Copy exactly, please, the lines of the data from its start through the line containing "- PSUM pool".
◆ ◆ ◆ ◆ ◆
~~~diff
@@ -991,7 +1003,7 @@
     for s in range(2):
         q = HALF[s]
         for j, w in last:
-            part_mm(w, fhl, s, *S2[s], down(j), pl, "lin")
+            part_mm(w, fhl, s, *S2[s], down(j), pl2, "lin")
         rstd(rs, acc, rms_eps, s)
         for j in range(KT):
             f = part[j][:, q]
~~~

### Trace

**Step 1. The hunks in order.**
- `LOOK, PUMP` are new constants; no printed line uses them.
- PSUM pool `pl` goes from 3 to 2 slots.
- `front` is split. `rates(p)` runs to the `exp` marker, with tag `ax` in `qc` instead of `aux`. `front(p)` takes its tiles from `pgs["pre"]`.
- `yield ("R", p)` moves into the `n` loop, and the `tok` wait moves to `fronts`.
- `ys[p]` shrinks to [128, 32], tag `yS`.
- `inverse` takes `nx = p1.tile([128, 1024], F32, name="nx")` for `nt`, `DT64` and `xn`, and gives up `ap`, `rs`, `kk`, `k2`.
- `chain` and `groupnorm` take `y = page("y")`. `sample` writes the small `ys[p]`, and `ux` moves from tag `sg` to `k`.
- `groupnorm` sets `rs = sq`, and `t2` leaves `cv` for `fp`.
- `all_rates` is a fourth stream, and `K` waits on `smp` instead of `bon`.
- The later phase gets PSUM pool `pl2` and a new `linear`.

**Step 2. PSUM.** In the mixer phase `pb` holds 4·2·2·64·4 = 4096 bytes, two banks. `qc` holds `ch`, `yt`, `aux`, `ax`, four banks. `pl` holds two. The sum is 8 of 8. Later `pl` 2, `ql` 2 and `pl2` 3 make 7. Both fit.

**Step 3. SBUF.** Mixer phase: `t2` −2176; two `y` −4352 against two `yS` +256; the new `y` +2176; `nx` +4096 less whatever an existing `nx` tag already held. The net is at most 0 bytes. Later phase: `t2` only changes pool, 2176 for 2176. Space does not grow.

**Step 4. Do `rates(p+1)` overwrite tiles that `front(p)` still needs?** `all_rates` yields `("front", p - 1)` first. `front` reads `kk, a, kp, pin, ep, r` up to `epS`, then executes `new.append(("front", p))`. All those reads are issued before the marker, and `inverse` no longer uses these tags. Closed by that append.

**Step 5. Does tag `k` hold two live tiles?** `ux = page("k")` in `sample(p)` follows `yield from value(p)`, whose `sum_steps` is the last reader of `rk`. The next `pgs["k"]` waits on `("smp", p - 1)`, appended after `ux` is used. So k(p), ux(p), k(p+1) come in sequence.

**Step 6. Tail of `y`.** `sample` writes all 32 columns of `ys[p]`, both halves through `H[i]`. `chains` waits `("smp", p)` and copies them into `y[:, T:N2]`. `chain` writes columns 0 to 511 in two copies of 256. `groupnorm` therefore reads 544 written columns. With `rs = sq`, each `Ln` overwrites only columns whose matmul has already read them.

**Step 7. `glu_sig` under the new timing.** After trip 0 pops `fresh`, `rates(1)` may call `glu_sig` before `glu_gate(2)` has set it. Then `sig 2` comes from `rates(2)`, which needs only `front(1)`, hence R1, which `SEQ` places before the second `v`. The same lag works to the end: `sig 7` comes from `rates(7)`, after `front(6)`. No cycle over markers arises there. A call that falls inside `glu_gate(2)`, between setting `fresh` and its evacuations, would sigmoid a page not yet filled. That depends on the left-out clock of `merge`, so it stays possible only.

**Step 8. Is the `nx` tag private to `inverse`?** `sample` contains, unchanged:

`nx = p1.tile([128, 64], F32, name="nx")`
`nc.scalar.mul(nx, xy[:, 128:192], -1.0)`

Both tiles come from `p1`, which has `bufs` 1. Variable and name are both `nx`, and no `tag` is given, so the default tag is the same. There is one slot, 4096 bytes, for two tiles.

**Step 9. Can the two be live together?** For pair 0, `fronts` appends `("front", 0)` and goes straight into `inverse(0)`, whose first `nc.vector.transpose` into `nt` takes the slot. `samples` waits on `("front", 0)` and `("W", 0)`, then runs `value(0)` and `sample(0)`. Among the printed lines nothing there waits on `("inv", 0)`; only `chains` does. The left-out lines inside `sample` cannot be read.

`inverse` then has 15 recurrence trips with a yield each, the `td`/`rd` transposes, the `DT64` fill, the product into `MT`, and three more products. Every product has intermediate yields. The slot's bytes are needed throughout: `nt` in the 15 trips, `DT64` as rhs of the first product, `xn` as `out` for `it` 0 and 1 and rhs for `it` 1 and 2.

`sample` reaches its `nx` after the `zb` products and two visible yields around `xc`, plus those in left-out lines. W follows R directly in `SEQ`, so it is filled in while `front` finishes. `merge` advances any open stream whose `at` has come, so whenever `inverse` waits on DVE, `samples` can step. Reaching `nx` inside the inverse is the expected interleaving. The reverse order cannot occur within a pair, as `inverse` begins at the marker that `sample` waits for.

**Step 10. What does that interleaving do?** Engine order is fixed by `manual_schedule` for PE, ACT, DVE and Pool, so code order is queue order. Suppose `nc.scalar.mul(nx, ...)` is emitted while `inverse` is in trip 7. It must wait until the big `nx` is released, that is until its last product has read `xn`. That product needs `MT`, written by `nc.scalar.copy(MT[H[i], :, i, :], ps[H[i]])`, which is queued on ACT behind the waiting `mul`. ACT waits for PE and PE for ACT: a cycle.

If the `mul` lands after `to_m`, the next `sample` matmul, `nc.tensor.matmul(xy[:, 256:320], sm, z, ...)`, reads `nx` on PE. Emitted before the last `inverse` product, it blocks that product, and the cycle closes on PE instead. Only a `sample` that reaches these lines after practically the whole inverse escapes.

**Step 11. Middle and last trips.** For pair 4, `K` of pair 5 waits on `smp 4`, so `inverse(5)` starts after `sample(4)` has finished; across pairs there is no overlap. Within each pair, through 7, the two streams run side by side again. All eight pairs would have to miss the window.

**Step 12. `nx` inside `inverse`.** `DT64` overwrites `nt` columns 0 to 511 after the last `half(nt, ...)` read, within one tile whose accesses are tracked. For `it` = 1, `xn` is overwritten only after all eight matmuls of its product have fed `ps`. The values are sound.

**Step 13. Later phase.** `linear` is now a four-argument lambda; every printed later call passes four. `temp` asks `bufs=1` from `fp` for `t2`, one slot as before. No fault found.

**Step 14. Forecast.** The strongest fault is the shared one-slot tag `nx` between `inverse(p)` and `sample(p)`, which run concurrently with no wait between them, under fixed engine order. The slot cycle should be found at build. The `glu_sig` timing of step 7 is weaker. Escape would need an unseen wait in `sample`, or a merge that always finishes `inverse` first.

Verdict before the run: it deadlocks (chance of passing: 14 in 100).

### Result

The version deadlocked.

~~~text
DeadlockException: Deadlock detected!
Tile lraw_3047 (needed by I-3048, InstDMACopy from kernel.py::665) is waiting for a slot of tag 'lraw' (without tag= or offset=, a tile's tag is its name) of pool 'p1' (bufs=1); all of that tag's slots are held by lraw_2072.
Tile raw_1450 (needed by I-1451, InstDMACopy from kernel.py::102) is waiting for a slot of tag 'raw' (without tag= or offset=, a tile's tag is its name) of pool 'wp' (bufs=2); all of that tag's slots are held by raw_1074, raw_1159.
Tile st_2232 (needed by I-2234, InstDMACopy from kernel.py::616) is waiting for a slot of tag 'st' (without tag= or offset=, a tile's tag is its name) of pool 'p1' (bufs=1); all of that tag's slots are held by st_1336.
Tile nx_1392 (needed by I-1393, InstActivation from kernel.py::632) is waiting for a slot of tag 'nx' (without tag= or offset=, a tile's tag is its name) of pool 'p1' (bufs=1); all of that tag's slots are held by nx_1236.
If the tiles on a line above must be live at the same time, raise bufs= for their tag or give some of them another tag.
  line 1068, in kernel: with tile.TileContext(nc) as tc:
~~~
◆ ◆ ◆ ◆ ◆
● **Answer for this exercise**:
~~~diff
@@ -991,7 +1003,7 @@
     for s in range(2):
         q = HALF[s]
         for j, w in last:
-            part_mm(w, fhl, s, *S2[s], down(j), pl, "lin")
+            part_mm(w, fhl, s, *S2[s], down(j), pl2, "lin")
         rstd(rs, acc, rms_eps, s)
         for j in range(KT):
             f = part[j][:, q]
~~~

### Trace

**Step 1. The hunks in order.**
- `LOOK, PUMP` are new constants; no printed line uses them.
- PSUM pool `pl` goes from 3 to 2 slots.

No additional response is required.